**YOUR ASSIGNMENT:** Copy out the full set of records. Keep every word the same.

**EXERCISE MATERIAL:**
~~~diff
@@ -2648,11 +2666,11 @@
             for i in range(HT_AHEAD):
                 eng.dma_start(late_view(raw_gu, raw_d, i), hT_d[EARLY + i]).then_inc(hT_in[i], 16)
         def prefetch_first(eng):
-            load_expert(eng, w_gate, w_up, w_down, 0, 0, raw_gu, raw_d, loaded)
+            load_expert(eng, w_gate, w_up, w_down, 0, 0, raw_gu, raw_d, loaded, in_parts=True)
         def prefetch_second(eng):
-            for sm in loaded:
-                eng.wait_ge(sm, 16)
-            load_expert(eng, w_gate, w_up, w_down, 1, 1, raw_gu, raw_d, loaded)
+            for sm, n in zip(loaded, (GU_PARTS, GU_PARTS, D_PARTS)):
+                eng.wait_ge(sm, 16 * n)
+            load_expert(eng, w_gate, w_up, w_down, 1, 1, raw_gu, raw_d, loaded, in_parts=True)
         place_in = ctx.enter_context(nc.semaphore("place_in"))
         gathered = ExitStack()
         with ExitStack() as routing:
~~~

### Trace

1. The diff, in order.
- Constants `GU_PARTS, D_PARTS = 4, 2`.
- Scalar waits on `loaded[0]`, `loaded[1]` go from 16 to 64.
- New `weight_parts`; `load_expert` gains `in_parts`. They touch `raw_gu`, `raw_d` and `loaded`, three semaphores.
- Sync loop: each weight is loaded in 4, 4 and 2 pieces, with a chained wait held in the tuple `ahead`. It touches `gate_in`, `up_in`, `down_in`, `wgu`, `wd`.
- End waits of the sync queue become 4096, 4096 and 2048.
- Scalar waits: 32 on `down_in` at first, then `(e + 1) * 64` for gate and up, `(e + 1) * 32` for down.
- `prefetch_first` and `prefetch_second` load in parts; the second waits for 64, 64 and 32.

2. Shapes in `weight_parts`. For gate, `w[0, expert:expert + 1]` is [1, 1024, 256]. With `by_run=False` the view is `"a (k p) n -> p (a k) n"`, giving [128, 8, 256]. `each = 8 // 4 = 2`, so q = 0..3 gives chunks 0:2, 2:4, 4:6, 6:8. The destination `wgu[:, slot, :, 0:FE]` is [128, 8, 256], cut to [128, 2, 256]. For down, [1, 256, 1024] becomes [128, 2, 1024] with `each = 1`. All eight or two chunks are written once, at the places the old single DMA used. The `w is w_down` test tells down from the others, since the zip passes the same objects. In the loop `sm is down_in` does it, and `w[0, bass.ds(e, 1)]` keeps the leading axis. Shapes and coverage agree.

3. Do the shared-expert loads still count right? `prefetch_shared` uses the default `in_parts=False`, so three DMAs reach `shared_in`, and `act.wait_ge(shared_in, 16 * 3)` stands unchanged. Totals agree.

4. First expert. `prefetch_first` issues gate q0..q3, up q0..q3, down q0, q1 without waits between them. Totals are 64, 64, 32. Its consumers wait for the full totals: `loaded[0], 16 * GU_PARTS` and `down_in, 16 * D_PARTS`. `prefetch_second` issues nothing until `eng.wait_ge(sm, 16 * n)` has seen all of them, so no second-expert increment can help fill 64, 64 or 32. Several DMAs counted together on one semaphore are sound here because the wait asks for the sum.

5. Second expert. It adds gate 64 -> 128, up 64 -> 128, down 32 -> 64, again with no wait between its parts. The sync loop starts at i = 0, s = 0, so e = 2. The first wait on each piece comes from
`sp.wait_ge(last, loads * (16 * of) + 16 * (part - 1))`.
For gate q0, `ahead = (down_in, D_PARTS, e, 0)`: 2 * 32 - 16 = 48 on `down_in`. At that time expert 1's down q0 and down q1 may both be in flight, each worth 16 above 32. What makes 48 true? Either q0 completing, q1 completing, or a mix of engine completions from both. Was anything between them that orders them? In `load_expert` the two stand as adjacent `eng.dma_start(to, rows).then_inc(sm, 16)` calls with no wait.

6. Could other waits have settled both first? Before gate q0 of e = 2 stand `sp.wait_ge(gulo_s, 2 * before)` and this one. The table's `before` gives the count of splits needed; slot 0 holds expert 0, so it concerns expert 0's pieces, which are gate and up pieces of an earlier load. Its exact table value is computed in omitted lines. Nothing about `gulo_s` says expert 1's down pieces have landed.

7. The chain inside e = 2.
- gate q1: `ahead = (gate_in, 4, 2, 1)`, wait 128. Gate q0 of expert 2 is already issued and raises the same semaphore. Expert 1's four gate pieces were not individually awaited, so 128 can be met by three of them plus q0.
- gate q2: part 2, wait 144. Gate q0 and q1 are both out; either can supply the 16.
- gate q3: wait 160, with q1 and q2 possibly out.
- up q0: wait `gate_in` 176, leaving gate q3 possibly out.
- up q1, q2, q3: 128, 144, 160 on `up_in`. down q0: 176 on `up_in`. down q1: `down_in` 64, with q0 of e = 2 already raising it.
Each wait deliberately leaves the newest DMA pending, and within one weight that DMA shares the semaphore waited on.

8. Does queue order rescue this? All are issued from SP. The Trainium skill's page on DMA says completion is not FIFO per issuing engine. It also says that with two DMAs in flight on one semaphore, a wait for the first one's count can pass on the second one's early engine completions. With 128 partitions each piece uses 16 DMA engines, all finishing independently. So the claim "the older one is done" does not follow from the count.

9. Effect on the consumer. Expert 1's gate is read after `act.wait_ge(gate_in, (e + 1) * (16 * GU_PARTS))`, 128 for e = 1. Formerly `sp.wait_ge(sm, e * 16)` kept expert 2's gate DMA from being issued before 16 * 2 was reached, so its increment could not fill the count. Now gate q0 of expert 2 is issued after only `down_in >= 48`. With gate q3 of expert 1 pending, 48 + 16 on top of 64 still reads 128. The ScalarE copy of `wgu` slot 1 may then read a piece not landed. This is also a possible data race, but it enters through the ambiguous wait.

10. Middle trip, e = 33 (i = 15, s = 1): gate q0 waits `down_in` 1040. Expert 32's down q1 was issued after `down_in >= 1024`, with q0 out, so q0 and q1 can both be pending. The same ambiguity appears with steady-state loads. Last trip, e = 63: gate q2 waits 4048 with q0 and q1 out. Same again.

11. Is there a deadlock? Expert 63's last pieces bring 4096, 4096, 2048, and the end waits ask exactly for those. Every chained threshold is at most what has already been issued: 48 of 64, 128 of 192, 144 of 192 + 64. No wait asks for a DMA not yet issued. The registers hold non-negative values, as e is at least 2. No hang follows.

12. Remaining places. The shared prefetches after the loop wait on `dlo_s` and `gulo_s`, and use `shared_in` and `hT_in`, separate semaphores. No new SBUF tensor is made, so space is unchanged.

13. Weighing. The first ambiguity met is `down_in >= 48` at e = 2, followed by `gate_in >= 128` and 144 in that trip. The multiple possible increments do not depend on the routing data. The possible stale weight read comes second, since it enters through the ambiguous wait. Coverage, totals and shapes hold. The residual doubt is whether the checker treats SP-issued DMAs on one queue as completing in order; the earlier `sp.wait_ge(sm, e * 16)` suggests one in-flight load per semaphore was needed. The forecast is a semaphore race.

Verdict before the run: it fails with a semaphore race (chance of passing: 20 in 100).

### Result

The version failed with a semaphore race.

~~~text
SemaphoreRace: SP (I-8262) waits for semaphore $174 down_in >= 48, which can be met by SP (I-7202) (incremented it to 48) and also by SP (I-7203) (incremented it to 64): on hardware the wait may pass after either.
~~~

**EXERCISE RESULT:**
~~~diff
@@ -2648,11 +2666,11 @@
             for i in range(HT_AHEAD):
                 eng.dma_start(late_view(raw_gu, raw_d, i), hT_d[EARLY + i]).then_inc(hT_in[i], 16)
         def prefetch_first(eng):
-            load_expert(eng, w_gate, w_up, w_down, 0, 0, raw_gu, raw_d, loaded)
+            load_expert(eng, w_gate, w_up, w_down, 0, 0, raw_gu, raw_d, loaded, in_parts=True)
         def prefetch_second(eng):
-            for sm in loaded:
-                eng.wait_ge(sm, 16)
-            load_expert(eng, w_gate, w_up, w_down, 1, 1, raw_gu, raw_d, loaded)
+            for sm, n in zip(loaded, (GU_PARTS, GU_PARTS, D_PARTS)):
+                eng.wait_ge(sm, 16 * n)
+            load_expert(eng, w_gate, w_up, w_down, 1, 1, raw_gu, raw_d, loaded, in_parts=True)
         place_in = ctx.enter_context(nc.semaphore("place_in"))
         gathered = ExitStack()
         with ExitStack() as routing:
~~~

### Trace

1. The diff, in order.
- Constants `GU_PARTS, D_PARTS = 4, 2`.
- Scalar waits on `loaded[0]`, `loaded[1]` go from 16 to 64.
- New `weight_parts`; `load_expert` gains `in_parts`. They touch `raw_gu`, `raw_d` and `loaded`, three semaphores.
- Sync loop: each weight is loaded in 4, 4 and 2 pieces, with a chained wait held in the tuple `ahead`. It touches `gate_in`, `up_in`, `down_in`, `wgu`, `wd`.
- End waits of the sync queue become 4096, 4096 and 2048.
- Scalar waits: 32 on `down_in` at first, then `(e + 1) * 64` for gate and up, `(e + 1) * 32` for down.
- `prefetch_first` and `prefetch_second` load in parts; the second waits for 64, 64 and 32.

2. Shapes in `weight_parts`. For gate, `w[0, expert:expert + 1]` is [1, 1024, 256]. With `by_run=False` the view is `"a (k p) n -> p (a k) n"`, giving [128, 8, 256]. `each = 8 // 4 = 2`, so q = 0..3 gives chunks 0:2, 2:4, 4:6, 6:8. The destination `wgu[:, slot, :, 0:FE]` is [128, 8, 256], cut to [128, 2, 256]. For down, [1, 256, 1024] becomes [128, 2, 1024] with `each = 1`. All eight or two chunks are written once, at the places the old single DMA used. The `w is w_down` test tells down from the others, since the zip passes the same objects. In the loop `sm is down_in` does it, and `w[0, bass.ds(e, 1)]` keeps the leading axis. Shapes and coverage agree.

3. Do the shared-expert loads still count right? `prefetch_shared` uses the default `in_parts=False`, so three DMAs reach `shared_in`, and `act.wait_ge(shared_in, 16 * 3)` stands unchanged. Totals agree.

4. First expert. `prefetch_first` issues gate q0..q3, up q0..q3, down q0, q1 without waits between them. Totals are 64, 64, 32. Its consumers wait for the full totals: `loaded[0], 16 * GU_PARTS` and `down_in, 16 * D_PARTS`. `prefetch_second` issues nothing until `eng.wait_ge(sm, 16 * n)` has seen all of them, so no second-expert increment can help fill 64, 64 or 32. Several DMAs counted together on one semaphore are sound here because the wait asks for the sum.

5. Second expert. It adds gate 64 -> 128, up 64 -> 128, down 32 -> 64, again with no wait between its parts. The sync loop starts at i = 0, s = 0, so e = 2. The first wait on each piece comes from
`sp.wait_ge(last, loads * (16 * of) + 16 * (part - 1))`.
For gate q0, `ahead = (down_in, D_PARTS, e, 0)`: 2 * 32 - 16 = 48 on `down_in`. At that time expert 1's down q0 and down q1 may both be in flight, each worth 16 above 32. What makes 48 true? Either q0 completing, q1 completing, or a mix of engine completions from both. Was anything between them that orders them? In `load_expert` the two stand as adjacent `eng.dma_start(to, rows).then_inc(sm, 16)` calls with no wait.

6. Could other waits have settled both first? Before gate q0 of e = 2 stand `sp.wait_ge(gulo_s, 2 * before)` and this one. The table's `before` gives the count of splits needed; slot 0 holds expert 0, so it concerns expert 0's pieces, which are gate and up pieces of an earlier load. Its exact table value is computed in omitted lines. Nothing about `gulo_s` says expert 1's down pieces have landed.

7. The chain inside e = 2.
- gate q1: `ahead = (gate_in, 4, 2, 1)`, wait 128. Gate q0 of expert 2 is already issued and raises the same semaphore. Expert 1's four gate pieces were not individually awaited, so 128 can be met by three of them plus q0.
- gate q2: part 2, wait 144. Gate q0 and q1 are both out; either can supply the 16.
- gate q3: wait 160, with q1 and q2 possibly out.
- up q0: wait `gate_in` 176, leaving gate q3 possibly out.
- up q1, q2, q3: 128, 144, 160 on `up_in`. down q0: 176 on `up_in`. down q1: `down_in` 64, with q0 of e = 2 already raising it.
Each wait deliberately leaves the newest DMA pending, and within one weight that DMA shares the semaphore waited on.

8. Does queue order rescue this? All are issued from SP. The Trainium skill's page on DMA says completion is not FIFO per issuing engine. It also says that with two DMAs in flight on one semaphore, a wait for the first one's count can pass on the second one's early engine completions. With 128 partitions each piece uses 16 DMA engines, all finishing independently. So the claim "the older one is done" does not follow from the count.

9. Effect on the consumer. Expert 1's gate is read after `act.wait_ge(gate_in, (e + 1) * (16 * GU_PARTS))`, 128 for e = 1. Formerly `sp.wait_ge(sm, e * 16)` kept expert 2's gate DMA from being issued before 16 * 2 was reached, so its increment could not fill the count. Now gate q0 of expert 2 is issued after only `down_in >= 48`. With gate q3 of expert 1 pending, 48 + 16 on top of 64 still reads 128. The ScalarE copy of `wgu` slot 1 may then read a piece not landed. This is also a possible data race, but it enters through the ambiguous wait.

10. Middle trip, e = 33 (i = 15, s = 1): gate q0 waits `down_in` 1040. Expert 32's down q1 was issued after `down_in >= 1024`, with q0 out, so q0 and q1 can both be pending. The same ambiguity appears with steady-state loads. Last trip, e = 63: gate q2 waits 4048 with q0 and q1 out. Same again.

11. Is there a deadlock? Expert 63's last pieces bring 4096, 4096, 2048, and the end waits ask exactly for those. Every chained threshold is at most what has already been issued: 48 of 64, 128 of 192, 144 of 192 + 64. No wait asks for a DMA not yet issued. The registers hold non-negative values, as e is at least 2. No hang follows.

12. Remaining places. The shared prefetches after the loop wait on `dlo_s` and `gulo_s`, and use `shared_in` and `hT_in`, separate semaphores. No new SBUF tensor is made, so space is unchanged.

13. Weighing. The first ambiguity met is `down_in >= 48` at e = 2, followed by `gate_in >= 128` and 144 in that trip. The multiple possible increments do not depend on the routing data. The possible stale weight read comes second, since it enters through the ambiguous wait. Coverage, totals and shapes hold. The residual doubt is whether the checker treats SP-issued DMAs on one queue as completing in order; the earlier `sp.wait_ge(sm, e * 16)` suggests one in-flight load per semaphore was needed. The forecast is a semaphore race.

Verdict before the run: it fails with a semaphore race (chance of passing: 20 in 100).

### Result

The version failed with a semaphore race.

~~~text
SemaphoreRace: SP (I-8262) waits for semaphore $174 down_in >= 48, which can be met by SP (I-7202) (incremented it to 48) and also by SP (I-7203) (incremented it to 64): on hardware the wait may pass after either.
~~~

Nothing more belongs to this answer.